● YOUR INSTRUCTIONS
Of all the lines below, return only those starting with the line holding "out_x_lo(1)" and going on through the line holding "out_x_lo(l)", exactly as written.

Stored entries
+-------+
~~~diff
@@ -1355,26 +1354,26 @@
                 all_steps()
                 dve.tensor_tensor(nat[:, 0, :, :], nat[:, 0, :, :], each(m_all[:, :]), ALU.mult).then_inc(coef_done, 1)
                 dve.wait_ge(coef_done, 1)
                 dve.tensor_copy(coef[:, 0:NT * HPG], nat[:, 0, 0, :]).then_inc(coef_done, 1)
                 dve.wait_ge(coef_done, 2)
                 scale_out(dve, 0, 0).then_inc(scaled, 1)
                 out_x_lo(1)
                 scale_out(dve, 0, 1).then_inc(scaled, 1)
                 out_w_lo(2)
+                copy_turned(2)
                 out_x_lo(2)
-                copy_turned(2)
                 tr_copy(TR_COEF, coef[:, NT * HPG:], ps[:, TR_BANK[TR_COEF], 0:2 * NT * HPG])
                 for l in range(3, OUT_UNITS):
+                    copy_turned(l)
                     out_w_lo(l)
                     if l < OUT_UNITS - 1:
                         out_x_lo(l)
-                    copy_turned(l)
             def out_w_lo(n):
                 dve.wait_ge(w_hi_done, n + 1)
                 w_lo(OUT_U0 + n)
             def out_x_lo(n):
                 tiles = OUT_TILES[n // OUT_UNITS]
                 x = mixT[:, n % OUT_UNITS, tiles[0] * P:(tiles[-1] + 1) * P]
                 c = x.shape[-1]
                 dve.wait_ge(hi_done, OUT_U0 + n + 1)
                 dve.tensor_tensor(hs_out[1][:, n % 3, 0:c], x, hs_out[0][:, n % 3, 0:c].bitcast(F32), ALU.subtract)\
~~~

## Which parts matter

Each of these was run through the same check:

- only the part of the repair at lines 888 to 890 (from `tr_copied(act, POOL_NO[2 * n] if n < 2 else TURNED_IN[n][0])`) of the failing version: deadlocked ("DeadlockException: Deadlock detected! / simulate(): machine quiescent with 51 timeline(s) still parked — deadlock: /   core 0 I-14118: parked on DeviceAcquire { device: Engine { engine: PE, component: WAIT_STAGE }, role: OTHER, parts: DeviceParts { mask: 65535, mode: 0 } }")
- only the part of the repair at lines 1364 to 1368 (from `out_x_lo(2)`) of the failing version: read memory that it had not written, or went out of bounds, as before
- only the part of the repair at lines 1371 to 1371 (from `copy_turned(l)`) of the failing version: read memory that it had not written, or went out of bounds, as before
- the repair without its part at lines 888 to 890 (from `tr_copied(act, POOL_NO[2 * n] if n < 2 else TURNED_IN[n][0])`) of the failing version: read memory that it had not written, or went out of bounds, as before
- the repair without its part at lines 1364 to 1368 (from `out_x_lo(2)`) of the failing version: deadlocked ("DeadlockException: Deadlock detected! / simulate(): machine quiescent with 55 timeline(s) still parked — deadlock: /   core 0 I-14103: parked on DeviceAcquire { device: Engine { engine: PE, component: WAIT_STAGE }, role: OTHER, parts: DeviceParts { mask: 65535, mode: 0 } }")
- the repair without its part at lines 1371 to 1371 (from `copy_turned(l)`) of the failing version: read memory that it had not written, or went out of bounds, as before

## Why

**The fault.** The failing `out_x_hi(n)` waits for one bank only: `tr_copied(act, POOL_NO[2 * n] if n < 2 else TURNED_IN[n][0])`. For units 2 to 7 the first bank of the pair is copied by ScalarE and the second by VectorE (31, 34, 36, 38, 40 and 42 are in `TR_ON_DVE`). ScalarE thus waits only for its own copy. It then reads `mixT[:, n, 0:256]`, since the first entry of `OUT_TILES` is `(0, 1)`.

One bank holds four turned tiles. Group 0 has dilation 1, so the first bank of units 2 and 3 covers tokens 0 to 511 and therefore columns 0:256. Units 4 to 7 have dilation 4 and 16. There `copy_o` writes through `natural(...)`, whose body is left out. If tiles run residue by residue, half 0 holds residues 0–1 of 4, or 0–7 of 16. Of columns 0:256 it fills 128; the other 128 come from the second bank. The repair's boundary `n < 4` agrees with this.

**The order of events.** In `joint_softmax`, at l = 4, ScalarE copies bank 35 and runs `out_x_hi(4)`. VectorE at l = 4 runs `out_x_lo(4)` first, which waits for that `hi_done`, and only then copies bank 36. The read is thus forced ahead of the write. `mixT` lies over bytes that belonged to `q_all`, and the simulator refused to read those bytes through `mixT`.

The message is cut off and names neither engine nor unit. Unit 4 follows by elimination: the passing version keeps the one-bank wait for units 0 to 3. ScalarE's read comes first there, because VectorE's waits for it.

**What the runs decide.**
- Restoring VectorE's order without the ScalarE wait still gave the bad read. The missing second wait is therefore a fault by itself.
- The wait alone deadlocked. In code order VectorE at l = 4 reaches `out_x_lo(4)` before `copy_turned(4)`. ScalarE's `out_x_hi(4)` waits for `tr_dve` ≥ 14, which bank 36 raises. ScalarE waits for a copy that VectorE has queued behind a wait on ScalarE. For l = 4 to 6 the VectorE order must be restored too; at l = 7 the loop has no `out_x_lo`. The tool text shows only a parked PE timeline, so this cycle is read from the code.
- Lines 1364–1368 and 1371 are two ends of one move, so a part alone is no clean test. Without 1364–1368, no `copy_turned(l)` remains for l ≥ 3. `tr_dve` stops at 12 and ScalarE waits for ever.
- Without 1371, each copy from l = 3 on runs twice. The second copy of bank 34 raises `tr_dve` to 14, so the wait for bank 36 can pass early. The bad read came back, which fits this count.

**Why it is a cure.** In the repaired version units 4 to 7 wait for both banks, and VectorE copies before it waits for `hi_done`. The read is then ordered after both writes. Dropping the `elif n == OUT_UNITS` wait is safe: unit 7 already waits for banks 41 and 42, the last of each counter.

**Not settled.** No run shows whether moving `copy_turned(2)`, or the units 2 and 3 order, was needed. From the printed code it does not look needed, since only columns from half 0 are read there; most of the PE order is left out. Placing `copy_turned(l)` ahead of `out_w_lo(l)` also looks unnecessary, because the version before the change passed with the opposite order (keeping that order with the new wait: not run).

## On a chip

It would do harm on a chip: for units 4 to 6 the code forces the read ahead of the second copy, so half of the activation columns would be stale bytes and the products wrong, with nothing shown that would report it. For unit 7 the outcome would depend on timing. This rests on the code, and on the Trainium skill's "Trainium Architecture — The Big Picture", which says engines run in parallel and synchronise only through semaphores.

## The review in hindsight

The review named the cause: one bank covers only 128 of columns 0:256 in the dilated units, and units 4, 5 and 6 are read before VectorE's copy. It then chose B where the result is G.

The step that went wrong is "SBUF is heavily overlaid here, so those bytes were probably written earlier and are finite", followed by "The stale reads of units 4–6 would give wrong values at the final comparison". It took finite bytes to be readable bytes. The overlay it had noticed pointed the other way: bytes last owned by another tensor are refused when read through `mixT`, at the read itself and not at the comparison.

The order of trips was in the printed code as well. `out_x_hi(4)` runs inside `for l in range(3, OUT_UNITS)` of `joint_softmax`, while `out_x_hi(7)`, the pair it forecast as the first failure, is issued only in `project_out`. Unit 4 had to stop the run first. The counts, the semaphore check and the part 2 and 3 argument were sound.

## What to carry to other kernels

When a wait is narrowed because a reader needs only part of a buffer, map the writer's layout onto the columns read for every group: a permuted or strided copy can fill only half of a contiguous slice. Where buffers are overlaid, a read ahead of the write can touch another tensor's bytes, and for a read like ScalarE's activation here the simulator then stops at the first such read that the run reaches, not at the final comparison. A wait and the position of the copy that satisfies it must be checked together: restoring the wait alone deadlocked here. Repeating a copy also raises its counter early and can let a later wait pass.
+-------+
● RESPONSE AREA
                 out_x_lo(1)
                 scale_out(dve, 0, 1).then_inc(scaled, 1)
                 out_w_lo(2)
+                copy_turned(2)
                 out_x_lo(2)
-                copy_turned(2)
                 tr_copy(TR_COEF, coef[:, NT * HPG:], ps[:, TR_BANK[TR_COEF], 0:2 * NT * HPG])
                 for l in range(3, OUT_UNITS):
+                    copy_turned(l)
                     out_w_lo(l)
                     if l < OUT_UNITS - 1:
                         out_x_lo(l)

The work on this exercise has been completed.